What is needed is an exact copy of the lines in the listing below, from the one with "src.common.handover import Rows" up to and including the one with "k.Vall, *k.mixg, outbuf], 7))", with no other lines.

Top of GIVEN ENTRIES

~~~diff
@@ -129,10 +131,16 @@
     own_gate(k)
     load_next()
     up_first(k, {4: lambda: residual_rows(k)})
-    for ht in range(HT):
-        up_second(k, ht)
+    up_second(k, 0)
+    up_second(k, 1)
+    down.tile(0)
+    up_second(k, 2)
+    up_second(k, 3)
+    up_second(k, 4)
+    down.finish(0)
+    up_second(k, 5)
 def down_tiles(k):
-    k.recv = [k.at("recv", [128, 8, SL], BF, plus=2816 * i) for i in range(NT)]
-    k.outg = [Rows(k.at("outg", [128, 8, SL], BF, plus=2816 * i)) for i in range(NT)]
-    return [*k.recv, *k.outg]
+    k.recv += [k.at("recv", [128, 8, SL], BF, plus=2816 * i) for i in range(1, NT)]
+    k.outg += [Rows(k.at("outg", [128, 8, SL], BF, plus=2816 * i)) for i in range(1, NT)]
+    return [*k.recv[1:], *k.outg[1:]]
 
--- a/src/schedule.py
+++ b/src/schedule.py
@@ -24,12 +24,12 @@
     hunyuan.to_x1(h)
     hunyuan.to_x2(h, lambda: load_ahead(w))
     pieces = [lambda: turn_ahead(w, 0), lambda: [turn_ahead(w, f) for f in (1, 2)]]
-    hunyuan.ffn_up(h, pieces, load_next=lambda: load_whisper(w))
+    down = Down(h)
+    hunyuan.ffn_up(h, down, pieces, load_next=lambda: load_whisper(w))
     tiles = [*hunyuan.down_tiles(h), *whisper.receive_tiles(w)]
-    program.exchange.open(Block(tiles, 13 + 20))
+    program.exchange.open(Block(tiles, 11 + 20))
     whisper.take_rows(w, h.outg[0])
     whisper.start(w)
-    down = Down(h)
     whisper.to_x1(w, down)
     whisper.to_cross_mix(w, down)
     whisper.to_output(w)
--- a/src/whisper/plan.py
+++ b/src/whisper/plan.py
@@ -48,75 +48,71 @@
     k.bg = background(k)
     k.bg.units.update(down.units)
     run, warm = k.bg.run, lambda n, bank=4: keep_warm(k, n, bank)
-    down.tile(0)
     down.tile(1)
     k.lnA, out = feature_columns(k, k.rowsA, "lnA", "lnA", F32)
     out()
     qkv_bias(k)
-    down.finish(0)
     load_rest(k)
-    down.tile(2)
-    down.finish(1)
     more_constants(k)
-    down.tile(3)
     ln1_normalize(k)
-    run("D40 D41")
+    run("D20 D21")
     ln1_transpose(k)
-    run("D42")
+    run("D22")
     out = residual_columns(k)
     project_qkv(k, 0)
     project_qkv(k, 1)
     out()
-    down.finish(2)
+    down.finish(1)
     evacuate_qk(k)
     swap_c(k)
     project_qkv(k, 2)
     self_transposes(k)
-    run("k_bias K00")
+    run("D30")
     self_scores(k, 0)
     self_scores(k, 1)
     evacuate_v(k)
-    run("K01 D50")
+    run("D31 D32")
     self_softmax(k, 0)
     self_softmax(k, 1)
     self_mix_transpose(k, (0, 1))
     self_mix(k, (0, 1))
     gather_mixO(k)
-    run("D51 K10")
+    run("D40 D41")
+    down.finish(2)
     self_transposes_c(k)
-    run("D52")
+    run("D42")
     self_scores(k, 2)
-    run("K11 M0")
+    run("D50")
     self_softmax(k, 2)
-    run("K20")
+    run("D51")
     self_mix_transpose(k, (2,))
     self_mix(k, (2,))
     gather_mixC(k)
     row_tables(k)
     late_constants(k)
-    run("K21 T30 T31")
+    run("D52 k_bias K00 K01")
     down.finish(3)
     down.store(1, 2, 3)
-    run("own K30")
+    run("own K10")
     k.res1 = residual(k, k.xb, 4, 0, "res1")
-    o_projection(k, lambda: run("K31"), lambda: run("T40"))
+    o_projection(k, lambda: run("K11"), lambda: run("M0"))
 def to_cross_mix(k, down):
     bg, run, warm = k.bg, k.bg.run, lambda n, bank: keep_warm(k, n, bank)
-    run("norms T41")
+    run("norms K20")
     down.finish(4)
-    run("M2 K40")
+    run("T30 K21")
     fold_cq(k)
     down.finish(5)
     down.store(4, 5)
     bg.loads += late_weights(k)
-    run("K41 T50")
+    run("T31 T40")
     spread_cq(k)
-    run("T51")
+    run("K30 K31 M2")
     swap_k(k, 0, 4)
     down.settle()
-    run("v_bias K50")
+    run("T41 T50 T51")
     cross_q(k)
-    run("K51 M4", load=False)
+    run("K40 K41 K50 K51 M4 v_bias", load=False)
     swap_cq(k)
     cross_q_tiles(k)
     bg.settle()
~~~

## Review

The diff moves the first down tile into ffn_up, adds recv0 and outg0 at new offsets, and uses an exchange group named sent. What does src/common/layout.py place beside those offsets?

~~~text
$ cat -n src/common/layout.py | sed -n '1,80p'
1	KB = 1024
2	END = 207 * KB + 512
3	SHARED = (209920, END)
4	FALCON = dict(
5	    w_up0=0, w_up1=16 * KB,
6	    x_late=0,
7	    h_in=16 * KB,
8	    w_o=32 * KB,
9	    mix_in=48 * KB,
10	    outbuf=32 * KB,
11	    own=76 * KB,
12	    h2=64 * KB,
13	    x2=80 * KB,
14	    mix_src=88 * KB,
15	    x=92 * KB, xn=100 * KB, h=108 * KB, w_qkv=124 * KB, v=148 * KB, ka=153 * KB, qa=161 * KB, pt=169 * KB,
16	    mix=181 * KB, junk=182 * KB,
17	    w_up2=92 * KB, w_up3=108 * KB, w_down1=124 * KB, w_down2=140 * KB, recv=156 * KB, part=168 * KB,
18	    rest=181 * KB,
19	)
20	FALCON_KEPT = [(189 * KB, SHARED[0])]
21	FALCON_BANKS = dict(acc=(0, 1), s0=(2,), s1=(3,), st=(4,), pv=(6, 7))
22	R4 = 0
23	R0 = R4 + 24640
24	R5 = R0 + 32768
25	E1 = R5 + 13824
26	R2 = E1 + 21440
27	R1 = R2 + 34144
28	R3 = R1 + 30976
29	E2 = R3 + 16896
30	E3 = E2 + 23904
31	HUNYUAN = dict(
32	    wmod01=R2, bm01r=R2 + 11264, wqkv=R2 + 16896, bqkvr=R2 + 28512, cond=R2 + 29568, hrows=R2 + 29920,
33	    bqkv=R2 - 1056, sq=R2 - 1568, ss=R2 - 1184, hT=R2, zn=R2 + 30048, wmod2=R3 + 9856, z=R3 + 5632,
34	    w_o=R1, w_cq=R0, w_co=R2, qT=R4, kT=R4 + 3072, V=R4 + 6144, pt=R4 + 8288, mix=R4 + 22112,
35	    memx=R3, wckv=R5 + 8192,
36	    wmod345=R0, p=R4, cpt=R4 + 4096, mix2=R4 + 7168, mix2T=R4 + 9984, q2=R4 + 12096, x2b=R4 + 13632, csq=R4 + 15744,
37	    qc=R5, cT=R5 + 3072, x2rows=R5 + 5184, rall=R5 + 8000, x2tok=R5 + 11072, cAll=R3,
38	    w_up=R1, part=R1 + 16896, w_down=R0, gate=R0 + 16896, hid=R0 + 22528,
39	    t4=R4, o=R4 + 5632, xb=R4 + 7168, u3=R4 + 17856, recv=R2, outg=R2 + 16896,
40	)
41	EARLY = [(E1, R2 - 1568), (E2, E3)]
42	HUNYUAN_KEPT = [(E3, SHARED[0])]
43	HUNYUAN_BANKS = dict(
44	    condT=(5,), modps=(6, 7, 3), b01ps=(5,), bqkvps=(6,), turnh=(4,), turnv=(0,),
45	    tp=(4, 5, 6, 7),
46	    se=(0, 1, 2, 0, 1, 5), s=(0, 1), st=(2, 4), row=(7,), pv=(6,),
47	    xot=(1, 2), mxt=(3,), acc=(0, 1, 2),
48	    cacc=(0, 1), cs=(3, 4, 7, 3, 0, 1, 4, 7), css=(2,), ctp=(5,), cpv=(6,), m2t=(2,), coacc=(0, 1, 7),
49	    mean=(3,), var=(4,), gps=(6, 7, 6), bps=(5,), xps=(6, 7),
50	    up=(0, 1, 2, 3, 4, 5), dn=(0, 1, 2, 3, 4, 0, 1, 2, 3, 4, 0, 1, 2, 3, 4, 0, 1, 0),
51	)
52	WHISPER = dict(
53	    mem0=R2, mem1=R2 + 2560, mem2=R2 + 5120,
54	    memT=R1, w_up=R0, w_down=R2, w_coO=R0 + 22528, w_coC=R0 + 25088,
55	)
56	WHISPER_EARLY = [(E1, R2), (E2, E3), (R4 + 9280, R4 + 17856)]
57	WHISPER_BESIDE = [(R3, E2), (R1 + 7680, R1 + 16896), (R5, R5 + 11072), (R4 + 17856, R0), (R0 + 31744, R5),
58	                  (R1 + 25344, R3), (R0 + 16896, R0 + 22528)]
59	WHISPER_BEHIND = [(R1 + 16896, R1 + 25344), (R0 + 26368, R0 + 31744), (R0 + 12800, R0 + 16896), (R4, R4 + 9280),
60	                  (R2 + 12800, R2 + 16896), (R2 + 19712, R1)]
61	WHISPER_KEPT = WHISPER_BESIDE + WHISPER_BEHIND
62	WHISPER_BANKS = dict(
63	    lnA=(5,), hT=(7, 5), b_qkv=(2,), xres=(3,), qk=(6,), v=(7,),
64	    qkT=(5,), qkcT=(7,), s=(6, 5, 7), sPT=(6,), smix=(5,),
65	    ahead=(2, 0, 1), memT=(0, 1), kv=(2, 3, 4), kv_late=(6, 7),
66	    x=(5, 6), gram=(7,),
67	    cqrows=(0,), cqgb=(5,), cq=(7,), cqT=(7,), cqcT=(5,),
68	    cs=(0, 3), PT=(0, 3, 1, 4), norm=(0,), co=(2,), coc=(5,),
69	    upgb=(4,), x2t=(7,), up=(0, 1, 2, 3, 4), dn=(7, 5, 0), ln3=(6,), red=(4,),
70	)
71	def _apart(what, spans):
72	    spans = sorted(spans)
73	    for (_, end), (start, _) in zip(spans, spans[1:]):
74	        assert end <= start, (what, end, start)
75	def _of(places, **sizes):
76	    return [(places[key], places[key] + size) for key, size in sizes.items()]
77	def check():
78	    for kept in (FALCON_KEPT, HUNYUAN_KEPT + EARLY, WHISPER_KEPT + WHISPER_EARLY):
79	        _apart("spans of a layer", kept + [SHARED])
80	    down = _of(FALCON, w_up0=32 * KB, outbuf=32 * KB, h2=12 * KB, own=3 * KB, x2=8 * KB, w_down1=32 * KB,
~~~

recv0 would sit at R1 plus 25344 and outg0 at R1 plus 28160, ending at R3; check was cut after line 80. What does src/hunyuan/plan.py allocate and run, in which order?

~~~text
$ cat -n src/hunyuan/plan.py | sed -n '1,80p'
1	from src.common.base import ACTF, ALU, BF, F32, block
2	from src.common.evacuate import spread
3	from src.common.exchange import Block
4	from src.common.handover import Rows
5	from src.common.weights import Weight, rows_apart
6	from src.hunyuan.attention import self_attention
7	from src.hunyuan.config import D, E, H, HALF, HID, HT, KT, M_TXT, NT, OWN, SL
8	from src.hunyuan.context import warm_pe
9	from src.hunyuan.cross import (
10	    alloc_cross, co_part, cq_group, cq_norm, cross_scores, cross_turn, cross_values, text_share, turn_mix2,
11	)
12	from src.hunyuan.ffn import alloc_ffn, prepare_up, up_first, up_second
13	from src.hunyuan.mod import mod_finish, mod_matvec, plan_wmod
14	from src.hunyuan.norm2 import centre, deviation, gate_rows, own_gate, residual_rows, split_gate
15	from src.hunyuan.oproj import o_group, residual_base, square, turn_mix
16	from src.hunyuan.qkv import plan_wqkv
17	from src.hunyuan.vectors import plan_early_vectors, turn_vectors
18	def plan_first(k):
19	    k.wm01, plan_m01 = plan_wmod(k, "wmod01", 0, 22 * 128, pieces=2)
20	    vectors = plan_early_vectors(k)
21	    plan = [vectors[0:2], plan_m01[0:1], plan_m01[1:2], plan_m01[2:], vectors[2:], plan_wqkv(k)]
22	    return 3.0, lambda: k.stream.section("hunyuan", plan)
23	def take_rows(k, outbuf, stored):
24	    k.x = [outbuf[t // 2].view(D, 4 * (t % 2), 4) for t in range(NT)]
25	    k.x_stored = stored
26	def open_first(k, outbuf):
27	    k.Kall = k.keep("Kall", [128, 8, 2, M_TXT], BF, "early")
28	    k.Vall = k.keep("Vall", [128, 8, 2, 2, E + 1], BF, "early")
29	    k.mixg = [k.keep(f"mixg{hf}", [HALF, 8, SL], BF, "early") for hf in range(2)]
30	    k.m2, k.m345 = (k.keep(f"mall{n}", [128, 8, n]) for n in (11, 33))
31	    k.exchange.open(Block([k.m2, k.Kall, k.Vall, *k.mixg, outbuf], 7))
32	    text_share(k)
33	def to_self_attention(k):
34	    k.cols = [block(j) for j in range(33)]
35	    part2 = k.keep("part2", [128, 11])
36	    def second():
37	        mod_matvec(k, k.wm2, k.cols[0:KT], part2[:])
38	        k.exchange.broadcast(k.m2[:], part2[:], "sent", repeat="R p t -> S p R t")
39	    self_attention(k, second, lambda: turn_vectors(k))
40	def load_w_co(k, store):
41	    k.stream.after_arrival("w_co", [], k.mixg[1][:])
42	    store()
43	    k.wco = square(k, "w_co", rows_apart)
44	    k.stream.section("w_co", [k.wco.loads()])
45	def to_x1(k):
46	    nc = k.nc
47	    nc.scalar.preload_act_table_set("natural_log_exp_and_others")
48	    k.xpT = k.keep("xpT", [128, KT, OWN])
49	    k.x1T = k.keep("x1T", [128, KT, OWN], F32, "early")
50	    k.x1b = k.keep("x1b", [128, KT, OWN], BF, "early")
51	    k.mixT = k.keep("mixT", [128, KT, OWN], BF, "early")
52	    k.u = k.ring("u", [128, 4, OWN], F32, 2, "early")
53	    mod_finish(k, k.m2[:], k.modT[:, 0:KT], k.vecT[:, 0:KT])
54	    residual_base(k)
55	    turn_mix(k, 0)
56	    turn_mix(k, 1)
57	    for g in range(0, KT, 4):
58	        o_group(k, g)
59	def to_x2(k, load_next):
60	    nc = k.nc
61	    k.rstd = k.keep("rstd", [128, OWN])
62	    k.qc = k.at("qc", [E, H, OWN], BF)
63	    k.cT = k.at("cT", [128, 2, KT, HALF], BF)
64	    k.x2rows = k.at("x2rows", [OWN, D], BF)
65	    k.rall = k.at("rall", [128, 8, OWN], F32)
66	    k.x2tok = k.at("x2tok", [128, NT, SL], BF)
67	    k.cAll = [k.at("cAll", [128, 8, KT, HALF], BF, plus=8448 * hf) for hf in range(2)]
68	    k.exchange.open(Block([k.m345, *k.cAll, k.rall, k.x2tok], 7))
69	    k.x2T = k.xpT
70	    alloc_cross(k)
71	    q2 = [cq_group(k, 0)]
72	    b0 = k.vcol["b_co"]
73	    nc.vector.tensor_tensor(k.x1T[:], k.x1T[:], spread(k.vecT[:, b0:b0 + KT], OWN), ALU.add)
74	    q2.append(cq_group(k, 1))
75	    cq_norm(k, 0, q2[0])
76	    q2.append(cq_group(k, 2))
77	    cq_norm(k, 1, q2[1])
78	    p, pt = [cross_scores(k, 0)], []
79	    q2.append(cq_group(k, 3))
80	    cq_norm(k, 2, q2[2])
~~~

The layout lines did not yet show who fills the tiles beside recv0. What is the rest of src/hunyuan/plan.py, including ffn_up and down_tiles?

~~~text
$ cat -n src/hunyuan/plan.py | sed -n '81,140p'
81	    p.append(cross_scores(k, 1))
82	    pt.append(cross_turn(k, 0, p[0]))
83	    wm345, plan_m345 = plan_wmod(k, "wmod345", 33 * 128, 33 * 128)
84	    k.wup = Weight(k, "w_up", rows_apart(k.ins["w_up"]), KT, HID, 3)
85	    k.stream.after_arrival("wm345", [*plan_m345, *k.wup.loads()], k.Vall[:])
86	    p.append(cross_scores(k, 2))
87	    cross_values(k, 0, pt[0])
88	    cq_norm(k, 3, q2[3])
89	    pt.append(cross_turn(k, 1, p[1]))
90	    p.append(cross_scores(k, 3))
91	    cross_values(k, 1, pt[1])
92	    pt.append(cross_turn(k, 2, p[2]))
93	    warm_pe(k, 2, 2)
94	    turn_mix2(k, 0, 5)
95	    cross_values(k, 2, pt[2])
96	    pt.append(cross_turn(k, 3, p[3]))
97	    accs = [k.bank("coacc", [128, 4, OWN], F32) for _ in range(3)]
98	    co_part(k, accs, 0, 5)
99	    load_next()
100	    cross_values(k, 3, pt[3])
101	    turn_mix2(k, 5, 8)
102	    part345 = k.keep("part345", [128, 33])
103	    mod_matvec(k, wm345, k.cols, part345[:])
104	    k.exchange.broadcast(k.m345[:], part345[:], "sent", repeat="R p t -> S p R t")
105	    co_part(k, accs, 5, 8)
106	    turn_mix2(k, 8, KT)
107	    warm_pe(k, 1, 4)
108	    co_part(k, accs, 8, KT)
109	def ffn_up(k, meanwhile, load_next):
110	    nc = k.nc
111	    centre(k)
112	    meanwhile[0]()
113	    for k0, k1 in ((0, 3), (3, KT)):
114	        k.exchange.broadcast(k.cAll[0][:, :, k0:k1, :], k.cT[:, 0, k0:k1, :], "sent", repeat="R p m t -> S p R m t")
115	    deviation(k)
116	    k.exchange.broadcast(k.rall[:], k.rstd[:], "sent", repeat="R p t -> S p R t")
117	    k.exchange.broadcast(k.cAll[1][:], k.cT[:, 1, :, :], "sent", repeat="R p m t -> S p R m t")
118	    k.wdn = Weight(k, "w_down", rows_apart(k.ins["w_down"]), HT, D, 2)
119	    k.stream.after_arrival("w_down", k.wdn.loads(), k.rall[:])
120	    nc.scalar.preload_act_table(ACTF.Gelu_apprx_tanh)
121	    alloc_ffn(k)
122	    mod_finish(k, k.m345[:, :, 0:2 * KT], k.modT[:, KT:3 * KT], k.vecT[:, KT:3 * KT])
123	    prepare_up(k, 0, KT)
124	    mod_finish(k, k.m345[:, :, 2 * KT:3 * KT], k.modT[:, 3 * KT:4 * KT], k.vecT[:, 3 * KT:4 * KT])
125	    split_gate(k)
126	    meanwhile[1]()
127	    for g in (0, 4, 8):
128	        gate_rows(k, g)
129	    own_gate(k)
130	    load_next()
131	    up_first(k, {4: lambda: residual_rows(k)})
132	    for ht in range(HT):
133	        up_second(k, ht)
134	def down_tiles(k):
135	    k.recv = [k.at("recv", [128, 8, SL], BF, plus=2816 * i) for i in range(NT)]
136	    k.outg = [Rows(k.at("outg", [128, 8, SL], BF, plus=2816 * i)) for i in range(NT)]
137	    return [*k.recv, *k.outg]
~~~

Bottom of GIVEN ENTRIES

## TASK ANSWER
4	from src.common.handover import Rows
5	from src.common.weights import Weight, rows_apart
6	from src.hunyuan.attention import self_attention
7	from src.hunyuan.config import D, E, H, HALF, HID, HT, KT, M_TXT, NT, OWN, SL
8	from src.hunyuan.context import warm_pe
9	from src.hunyuan.cross import (
10	    alloc_cross, co_part, cq_group, cq_norm, cross_scores, cross_turn, cross_values, text_share, turn_mix2,
11	)
12	from src.hunyuan.ffn import alloc_ffn, prepare_up, up_first, up_second
13	from src.hunyuan.mod import mod_finish, mod_matvec, plan_wmod
14	from src.hunyuan.norm2 import centre, deviation, gate_rows, own_gate, residual_rows, split_gate
15	from src.hunyuan.oproj import o_group, residual_base, square, turn_mix
16	from src.hunyuan.qkv import plan_wqkv
17	from src.hunyuan.vectors import plan_early_vectors, turn_vectors
18	def plan_first(k):
19	    k.wm01, plan_m01 = plan_wmod(k, "wmod01", 0, 22 * 128, pieces=2)
20	    vectors = plan_early_vectors(k)
21	    plan = [vectors[0:2], plan_m01[0:1], plan_m01[1:2], plan_m01[2:], vectors[2:], plan_wqkv(k)]
22	    return 3.0, lambda: k.stream.section("hunyuan", plan)
23	def take_rows(k, outbuf, stored):
24	    k.x = [outbuf[t // 2].view(D, 4 * (t % 2), 4) for t in range(NT)]
25	    k.x_stored = stored
26	def open_first(k, outbuf):
27	    k.Kall = k.keep("Kall", [128, 8, 2, M_TXT], BF, "early")
28	    k.Vall = k.keep("Vall", [128, 8, 2, 2, E + 1], BF, "early")
29	    k.mixg = [k.keep(f"mixg{hf}", [HALF, 8, SL], BF, "early") for hf in range(2)]
30	    k.m2, k.m345 = (k.keep(f"mall{n}", [128, 8, n]) for n in (11, 33))
31	    k.exchange.open(Block([k.m2, k.Kall, k.Vall, *k.mixg, outbuf], 7))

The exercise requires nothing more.